**DESCRIPTION OF THE TASK**
Look over the lines below. Report each one that includes the string "float".

**EXERCISE MATERIAL**
-*-*-
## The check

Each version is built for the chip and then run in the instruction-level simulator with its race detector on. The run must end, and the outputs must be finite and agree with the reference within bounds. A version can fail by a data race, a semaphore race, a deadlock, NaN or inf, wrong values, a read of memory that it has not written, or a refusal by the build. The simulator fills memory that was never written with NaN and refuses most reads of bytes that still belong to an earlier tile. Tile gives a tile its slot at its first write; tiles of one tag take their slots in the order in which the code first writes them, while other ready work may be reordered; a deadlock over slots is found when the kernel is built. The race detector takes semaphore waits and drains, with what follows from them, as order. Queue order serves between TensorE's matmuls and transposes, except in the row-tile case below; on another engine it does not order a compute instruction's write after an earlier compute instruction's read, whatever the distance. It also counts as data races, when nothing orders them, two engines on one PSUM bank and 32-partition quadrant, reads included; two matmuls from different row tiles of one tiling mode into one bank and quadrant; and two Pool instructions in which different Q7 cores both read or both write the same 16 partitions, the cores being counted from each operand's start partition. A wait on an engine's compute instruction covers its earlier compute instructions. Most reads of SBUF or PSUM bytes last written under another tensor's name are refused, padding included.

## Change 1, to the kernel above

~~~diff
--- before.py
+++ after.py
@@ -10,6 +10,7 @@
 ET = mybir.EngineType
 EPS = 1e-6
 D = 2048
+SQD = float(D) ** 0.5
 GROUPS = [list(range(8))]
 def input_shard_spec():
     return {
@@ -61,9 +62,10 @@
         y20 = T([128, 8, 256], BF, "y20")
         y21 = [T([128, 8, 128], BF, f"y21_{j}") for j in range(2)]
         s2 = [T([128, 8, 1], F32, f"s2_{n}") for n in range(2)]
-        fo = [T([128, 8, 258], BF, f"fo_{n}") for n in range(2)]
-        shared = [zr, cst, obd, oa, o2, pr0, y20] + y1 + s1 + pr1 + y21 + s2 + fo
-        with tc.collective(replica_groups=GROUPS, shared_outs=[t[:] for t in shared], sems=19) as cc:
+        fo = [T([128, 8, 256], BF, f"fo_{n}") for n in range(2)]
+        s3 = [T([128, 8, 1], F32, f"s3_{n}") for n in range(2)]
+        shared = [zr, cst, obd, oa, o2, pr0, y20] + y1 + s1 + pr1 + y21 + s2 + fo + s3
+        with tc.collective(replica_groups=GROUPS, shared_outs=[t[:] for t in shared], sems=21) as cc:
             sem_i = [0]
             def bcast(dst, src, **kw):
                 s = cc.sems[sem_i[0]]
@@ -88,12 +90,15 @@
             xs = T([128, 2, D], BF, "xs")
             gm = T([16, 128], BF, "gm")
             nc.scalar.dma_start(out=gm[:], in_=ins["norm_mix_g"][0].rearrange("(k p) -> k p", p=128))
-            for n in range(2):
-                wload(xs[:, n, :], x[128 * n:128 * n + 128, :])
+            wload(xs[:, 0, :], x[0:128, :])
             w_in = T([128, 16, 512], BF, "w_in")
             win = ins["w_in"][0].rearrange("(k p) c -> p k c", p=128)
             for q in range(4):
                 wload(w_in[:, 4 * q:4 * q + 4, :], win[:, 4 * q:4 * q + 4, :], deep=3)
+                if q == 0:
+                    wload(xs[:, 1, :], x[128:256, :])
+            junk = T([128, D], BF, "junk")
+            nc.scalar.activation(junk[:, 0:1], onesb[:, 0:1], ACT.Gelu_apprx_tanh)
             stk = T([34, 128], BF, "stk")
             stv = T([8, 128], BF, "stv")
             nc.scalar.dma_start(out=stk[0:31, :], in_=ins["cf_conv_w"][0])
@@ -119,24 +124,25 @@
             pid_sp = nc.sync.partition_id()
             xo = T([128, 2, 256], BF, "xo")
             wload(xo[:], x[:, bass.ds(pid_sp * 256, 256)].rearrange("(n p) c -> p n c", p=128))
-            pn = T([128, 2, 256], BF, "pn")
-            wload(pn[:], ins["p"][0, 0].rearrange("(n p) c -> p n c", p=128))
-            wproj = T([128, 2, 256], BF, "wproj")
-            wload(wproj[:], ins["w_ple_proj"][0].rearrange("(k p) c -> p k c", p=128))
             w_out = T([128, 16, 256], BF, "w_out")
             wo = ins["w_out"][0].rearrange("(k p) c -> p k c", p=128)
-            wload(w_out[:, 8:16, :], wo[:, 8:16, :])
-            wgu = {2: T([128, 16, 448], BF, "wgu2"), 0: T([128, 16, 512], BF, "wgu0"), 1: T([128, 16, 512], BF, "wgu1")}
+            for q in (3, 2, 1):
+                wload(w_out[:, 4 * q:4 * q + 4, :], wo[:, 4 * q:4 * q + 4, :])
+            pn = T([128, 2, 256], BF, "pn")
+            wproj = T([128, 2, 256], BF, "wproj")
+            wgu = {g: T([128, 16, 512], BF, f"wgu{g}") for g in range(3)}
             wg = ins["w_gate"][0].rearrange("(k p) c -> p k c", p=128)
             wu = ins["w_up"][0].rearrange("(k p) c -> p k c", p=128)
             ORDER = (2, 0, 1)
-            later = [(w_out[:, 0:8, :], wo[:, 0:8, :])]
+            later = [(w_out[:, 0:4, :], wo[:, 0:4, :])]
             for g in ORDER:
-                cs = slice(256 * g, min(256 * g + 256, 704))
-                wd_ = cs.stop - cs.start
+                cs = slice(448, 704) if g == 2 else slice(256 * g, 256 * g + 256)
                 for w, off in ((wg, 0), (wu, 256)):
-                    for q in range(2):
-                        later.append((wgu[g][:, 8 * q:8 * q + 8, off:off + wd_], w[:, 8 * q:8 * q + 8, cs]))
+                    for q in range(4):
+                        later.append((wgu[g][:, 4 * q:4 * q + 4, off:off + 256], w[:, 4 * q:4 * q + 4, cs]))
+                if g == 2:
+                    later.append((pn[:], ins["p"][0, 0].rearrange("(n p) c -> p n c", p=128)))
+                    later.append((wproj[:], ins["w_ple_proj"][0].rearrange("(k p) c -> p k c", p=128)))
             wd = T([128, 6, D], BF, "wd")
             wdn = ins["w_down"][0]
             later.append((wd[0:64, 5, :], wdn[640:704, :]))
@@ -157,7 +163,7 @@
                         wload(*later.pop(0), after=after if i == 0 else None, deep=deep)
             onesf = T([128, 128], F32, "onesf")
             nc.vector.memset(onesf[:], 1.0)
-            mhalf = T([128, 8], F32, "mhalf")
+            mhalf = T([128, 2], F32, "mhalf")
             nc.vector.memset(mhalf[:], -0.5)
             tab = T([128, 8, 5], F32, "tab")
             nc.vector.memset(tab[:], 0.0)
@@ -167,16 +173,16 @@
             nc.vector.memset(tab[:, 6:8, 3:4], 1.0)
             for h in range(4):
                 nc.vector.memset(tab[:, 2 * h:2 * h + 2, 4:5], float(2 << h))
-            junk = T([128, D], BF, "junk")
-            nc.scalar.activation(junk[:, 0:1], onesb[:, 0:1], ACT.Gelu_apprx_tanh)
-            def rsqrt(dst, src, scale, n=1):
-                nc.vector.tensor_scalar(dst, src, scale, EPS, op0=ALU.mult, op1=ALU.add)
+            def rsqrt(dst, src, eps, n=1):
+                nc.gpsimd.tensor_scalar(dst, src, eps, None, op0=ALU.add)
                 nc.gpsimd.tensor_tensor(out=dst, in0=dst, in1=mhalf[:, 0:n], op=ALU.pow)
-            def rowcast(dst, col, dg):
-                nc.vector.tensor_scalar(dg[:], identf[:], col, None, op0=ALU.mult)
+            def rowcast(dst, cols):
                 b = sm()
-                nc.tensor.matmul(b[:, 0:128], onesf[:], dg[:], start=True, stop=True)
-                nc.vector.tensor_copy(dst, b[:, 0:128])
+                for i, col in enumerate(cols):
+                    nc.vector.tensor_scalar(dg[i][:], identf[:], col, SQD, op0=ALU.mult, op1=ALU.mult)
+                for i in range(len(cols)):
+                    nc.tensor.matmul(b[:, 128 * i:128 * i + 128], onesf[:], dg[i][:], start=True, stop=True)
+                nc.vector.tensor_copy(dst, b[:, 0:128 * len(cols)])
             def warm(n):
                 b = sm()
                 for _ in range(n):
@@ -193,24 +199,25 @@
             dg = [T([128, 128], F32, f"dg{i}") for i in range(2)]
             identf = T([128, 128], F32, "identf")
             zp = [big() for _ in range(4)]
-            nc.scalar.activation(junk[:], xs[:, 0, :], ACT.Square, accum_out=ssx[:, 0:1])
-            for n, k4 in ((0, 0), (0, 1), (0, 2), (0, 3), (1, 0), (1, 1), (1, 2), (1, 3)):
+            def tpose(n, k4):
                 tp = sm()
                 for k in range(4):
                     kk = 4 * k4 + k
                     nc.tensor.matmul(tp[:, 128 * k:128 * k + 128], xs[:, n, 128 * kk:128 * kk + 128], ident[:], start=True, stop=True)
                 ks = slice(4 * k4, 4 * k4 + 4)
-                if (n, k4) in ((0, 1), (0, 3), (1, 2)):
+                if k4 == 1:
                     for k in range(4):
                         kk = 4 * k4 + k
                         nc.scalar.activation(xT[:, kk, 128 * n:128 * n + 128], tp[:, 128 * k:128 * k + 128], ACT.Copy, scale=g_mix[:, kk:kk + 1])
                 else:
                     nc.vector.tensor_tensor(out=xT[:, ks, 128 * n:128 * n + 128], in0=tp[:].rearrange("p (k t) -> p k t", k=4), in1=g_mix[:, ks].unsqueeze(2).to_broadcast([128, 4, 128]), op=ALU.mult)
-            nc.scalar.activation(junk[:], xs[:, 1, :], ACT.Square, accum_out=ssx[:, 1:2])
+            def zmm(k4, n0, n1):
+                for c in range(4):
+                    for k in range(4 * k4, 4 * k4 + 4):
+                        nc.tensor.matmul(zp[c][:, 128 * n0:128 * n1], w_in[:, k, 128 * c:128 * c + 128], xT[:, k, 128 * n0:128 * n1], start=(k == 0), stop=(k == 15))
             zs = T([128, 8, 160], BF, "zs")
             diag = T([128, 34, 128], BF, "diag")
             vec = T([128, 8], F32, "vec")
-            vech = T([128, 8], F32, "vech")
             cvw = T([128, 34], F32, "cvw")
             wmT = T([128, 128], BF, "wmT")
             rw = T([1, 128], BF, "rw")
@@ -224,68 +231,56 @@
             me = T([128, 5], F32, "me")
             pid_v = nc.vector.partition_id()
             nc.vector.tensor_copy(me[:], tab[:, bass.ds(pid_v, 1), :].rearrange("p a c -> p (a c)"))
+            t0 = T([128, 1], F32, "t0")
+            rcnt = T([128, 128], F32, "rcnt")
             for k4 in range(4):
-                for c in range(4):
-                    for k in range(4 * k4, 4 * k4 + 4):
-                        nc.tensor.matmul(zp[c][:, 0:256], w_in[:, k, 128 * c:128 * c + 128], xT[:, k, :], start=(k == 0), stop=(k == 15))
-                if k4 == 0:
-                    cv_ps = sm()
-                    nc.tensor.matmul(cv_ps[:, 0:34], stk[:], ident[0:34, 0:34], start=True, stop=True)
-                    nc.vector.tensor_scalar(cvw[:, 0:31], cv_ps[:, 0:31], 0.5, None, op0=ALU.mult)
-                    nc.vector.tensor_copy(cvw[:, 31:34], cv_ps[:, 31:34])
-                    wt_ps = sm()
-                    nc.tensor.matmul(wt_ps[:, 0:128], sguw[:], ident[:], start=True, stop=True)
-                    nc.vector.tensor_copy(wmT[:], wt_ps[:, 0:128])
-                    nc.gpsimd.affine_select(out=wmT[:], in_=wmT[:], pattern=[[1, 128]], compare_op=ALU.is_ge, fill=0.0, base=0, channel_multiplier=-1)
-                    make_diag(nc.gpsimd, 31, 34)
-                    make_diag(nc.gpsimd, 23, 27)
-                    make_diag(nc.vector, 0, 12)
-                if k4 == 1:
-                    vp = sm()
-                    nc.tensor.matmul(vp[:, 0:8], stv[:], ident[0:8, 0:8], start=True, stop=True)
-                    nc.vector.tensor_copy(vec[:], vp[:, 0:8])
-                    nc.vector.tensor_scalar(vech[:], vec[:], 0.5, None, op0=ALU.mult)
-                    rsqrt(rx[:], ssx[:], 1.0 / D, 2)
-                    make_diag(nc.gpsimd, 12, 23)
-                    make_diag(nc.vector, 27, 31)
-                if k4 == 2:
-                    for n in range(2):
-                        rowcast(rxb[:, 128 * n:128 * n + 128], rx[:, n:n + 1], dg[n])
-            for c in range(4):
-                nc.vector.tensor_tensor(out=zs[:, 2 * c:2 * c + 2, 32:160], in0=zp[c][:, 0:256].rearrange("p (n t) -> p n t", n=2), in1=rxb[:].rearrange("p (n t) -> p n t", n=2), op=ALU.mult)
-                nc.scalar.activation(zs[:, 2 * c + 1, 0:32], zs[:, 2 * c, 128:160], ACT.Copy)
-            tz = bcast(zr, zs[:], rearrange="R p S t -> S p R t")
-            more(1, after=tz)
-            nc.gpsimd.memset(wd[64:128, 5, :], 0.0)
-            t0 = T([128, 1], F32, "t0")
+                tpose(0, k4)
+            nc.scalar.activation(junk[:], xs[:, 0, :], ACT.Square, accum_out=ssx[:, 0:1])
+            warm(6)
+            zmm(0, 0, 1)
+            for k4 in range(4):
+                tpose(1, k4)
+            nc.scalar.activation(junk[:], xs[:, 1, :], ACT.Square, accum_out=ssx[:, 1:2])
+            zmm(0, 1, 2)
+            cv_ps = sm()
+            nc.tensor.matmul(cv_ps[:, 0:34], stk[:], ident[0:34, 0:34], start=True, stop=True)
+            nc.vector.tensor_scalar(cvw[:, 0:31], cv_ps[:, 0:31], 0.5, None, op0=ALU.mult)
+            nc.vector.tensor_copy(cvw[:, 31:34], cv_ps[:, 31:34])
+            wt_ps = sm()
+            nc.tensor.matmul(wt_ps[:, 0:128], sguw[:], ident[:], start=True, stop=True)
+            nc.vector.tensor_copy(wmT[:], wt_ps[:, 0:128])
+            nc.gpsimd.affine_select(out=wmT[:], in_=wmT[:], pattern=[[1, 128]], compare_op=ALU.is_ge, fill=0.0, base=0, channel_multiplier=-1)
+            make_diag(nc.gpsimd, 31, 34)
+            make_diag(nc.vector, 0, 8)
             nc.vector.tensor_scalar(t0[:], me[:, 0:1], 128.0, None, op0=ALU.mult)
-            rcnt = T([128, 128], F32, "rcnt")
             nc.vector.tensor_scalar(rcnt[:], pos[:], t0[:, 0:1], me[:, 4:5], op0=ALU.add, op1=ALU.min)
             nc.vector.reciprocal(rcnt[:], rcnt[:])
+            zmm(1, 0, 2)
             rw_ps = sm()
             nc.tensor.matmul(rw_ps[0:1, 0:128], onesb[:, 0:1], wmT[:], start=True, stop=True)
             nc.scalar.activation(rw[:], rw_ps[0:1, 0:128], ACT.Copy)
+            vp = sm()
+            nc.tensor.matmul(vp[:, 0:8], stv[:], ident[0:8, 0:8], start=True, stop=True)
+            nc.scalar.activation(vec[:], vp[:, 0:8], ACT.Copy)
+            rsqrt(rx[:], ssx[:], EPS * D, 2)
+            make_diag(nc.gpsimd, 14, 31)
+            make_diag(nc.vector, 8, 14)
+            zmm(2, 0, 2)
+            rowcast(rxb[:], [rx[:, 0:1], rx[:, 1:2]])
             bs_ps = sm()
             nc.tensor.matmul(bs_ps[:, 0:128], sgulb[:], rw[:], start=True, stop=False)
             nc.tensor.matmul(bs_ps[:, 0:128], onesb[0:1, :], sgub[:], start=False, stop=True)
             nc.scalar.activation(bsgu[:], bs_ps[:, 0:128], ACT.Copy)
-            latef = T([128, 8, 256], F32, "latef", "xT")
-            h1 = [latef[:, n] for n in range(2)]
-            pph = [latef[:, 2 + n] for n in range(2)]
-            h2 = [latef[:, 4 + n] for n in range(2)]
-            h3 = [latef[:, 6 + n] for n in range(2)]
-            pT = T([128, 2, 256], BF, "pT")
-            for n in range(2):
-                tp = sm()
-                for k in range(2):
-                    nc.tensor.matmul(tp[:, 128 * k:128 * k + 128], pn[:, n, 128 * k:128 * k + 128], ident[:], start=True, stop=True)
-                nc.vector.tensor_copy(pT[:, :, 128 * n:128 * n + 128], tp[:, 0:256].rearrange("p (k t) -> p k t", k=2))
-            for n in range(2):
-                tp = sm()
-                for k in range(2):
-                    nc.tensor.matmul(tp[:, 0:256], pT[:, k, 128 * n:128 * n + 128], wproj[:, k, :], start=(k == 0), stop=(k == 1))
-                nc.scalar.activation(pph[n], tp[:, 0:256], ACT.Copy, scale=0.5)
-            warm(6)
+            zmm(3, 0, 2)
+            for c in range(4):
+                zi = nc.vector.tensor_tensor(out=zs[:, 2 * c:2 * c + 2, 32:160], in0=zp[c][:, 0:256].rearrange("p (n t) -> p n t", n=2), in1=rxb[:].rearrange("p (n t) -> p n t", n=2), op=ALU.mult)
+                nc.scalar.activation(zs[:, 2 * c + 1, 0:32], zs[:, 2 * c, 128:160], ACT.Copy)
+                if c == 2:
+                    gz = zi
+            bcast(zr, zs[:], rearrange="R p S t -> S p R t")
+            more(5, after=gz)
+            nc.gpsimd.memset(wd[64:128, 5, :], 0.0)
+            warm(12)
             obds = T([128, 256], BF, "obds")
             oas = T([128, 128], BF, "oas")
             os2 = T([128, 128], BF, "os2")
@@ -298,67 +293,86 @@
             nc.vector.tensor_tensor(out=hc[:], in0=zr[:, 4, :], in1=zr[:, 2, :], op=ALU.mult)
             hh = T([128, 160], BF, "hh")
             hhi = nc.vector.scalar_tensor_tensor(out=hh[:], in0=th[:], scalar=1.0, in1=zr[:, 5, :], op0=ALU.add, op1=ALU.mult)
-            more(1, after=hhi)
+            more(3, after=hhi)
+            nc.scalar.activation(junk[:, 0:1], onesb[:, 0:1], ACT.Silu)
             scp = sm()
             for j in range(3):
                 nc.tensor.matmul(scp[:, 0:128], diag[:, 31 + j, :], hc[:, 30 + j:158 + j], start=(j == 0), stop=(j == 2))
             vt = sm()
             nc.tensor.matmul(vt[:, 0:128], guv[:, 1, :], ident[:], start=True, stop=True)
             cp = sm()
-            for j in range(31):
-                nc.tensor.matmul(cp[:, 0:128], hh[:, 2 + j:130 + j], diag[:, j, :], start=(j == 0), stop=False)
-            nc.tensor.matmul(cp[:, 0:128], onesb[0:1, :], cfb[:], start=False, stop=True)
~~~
-*-*-
**EXERCISE ANSWER**
+SQD = float(D) ** 0.5
                 nc.vector.memset(tab[:, 2 * h:2 * h + 2, 4:5], float(2 << h))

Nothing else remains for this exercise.